Note each line in the data below that holds "work", and copy it.

(MATERIAL SUPPLIED)

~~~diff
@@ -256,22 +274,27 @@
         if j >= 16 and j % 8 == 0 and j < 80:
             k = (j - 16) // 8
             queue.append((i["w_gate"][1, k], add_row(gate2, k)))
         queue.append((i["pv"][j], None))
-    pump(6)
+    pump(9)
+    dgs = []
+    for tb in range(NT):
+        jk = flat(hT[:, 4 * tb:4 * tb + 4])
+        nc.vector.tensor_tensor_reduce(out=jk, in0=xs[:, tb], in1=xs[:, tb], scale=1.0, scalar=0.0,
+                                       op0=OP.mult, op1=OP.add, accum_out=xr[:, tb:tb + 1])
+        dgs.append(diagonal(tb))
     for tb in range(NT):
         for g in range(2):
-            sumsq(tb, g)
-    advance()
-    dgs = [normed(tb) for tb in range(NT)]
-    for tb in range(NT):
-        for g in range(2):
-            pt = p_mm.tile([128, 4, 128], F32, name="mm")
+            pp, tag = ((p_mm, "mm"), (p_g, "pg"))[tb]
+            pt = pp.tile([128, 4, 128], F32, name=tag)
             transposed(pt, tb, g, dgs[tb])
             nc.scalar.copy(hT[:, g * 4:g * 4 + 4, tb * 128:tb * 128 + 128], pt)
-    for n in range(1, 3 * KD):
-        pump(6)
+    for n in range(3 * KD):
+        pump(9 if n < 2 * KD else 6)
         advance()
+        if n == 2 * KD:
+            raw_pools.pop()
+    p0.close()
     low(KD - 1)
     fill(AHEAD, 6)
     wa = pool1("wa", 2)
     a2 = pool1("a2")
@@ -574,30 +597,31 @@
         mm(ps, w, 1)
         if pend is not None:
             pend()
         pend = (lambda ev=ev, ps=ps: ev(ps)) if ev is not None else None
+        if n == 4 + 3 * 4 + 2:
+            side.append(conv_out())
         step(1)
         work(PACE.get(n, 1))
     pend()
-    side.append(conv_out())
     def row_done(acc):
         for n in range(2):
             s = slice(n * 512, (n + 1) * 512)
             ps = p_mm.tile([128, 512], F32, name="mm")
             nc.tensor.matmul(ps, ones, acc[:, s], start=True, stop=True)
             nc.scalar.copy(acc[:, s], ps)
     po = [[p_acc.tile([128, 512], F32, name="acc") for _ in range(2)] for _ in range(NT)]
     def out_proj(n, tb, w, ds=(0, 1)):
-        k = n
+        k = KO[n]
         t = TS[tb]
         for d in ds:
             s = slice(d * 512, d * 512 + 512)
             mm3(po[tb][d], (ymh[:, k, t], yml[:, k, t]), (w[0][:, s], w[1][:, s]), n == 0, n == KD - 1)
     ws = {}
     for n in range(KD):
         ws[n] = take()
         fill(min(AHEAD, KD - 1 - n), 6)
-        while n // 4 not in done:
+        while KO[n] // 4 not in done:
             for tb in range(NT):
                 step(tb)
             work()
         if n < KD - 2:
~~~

(End MATERIAL SUPPLIED)
(MATERIAL SUPPLIED)

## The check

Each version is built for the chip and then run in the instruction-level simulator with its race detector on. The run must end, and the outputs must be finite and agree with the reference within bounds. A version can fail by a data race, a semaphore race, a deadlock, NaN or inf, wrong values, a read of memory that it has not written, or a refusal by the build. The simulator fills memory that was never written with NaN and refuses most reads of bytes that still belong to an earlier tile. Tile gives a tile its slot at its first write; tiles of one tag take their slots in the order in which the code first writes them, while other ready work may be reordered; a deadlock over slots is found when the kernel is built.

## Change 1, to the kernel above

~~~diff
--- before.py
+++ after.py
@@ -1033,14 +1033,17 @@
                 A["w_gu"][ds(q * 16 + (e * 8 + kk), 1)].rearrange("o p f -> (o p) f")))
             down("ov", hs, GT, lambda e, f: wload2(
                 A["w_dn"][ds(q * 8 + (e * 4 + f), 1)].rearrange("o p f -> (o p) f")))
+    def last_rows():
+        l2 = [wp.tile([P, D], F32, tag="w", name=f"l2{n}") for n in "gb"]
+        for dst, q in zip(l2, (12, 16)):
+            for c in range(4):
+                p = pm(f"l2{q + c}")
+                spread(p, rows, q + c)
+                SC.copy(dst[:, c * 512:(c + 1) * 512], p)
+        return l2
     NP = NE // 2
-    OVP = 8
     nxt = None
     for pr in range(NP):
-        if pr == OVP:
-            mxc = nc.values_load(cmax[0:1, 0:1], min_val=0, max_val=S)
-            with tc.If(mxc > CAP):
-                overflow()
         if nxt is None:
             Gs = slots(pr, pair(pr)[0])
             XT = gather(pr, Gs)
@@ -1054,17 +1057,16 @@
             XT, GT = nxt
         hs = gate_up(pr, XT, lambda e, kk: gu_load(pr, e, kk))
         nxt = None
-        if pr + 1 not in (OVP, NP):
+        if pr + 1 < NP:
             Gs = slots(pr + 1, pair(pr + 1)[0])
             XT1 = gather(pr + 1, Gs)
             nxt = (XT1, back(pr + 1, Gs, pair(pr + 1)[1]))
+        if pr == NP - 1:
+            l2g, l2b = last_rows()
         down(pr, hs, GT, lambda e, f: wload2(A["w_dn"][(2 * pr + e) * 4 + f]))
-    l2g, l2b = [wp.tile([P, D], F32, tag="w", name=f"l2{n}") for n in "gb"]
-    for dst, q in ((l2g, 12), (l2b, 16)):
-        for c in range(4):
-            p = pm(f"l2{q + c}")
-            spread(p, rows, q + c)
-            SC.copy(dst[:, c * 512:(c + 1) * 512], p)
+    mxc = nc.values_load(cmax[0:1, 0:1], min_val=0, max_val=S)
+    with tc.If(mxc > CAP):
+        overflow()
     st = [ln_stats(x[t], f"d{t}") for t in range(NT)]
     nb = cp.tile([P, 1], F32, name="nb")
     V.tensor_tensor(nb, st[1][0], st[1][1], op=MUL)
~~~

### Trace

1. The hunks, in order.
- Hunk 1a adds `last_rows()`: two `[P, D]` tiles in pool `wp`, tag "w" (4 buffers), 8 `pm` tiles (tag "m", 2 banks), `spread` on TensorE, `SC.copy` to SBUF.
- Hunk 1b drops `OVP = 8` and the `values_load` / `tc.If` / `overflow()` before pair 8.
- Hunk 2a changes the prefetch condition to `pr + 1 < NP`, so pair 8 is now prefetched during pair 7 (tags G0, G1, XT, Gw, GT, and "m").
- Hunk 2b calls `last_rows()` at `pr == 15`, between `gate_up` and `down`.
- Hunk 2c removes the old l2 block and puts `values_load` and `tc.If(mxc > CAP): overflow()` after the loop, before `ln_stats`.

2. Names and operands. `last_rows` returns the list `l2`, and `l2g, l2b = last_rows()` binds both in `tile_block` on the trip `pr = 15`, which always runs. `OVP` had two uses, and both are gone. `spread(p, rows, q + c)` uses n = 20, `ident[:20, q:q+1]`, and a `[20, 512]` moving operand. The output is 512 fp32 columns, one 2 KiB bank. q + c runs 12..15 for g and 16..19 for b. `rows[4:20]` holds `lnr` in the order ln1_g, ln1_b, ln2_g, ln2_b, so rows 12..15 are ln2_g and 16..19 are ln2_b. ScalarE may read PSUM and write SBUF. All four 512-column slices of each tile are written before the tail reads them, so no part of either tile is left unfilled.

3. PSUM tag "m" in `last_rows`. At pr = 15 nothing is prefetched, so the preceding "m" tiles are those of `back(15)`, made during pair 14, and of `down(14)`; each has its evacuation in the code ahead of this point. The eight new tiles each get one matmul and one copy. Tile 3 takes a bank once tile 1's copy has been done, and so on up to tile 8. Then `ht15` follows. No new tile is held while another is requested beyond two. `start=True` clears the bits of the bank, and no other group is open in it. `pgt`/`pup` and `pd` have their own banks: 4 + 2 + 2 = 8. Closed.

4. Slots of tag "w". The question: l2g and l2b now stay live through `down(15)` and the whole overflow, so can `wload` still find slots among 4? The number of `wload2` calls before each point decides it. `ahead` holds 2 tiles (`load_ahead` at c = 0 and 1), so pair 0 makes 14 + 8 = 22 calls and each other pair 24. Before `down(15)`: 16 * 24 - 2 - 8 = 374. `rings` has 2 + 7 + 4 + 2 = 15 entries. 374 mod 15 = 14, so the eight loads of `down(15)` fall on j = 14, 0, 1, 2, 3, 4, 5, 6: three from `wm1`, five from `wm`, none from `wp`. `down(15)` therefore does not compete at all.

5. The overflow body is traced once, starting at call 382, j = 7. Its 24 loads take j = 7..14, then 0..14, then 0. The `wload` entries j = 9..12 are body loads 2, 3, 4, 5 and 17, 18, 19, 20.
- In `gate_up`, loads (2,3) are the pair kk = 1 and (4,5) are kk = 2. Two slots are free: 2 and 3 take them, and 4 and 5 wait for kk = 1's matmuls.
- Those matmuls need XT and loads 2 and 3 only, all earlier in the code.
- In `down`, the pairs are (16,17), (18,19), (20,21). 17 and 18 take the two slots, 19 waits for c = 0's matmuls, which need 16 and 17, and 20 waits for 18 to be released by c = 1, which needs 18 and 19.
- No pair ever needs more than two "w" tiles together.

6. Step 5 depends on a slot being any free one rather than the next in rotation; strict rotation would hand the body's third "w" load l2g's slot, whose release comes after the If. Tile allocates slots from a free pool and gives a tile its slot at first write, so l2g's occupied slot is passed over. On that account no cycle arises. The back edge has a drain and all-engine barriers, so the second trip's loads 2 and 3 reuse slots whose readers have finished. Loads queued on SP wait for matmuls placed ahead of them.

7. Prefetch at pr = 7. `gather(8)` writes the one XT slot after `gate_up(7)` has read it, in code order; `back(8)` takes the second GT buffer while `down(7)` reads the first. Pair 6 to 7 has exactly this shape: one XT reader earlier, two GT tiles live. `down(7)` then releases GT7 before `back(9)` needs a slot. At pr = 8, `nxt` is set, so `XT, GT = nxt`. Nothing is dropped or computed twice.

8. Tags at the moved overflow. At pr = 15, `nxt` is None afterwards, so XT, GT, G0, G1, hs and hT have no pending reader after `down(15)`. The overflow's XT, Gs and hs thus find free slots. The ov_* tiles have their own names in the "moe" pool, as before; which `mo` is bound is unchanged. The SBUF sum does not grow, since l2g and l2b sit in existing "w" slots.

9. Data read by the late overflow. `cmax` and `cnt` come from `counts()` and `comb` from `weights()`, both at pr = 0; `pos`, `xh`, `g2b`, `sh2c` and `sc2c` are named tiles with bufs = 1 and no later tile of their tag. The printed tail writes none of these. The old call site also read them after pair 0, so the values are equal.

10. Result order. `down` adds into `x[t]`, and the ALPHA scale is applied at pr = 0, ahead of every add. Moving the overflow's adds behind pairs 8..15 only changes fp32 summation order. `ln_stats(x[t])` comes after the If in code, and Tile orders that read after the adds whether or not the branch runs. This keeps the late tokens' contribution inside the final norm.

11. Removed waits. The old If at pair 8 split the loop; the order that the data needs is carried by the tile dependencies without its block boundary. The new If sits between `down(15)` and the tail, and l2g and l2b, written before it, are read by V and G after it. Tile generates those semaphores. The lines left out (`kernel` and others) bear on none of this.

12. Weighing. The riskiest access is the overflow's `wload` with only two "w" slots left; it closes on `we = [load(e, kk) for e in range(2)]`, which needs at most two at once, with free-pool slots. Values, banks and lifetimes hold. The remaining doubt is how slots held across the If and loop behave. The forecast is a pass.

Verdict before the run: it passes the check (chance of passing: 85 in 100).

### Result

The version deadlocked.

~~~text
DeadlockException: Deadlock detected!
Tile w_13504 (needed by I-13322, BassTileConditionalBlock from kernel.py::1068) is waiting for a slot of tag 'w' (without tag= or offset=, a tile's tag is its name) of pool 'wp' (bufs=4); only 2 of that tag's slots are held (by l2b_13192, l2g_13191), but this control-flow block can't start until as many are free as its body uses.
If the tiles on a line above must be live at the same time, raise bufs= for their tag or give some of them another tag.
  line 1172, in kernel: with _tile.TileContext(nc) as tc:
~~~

(End MATERIAL SUPPLIED)

ANSWER FOR THIS EXERCISE:
         work(PACE.get(n, 1))
             work()
Each version is built for the chip and then run in the instruction-level simulator with its race detector on. The run must end, and the outputs must be finite and agree with the reference within bounds. A version can fail by a data race, a semaphore race, a deadlock, NaN or inf, wrong values, a read of memory that it has not written, or a refusal by the build. The simulator fills memory that was never written with NaN and refuses most reads of bytes that still belong to an earlier tile. Tile gives a tile its slot at its first write; tiles of one tag take their slots in the order in which the code first writes them, while other ready work may be reordered; a deadlock over slots is found when the kernel is built.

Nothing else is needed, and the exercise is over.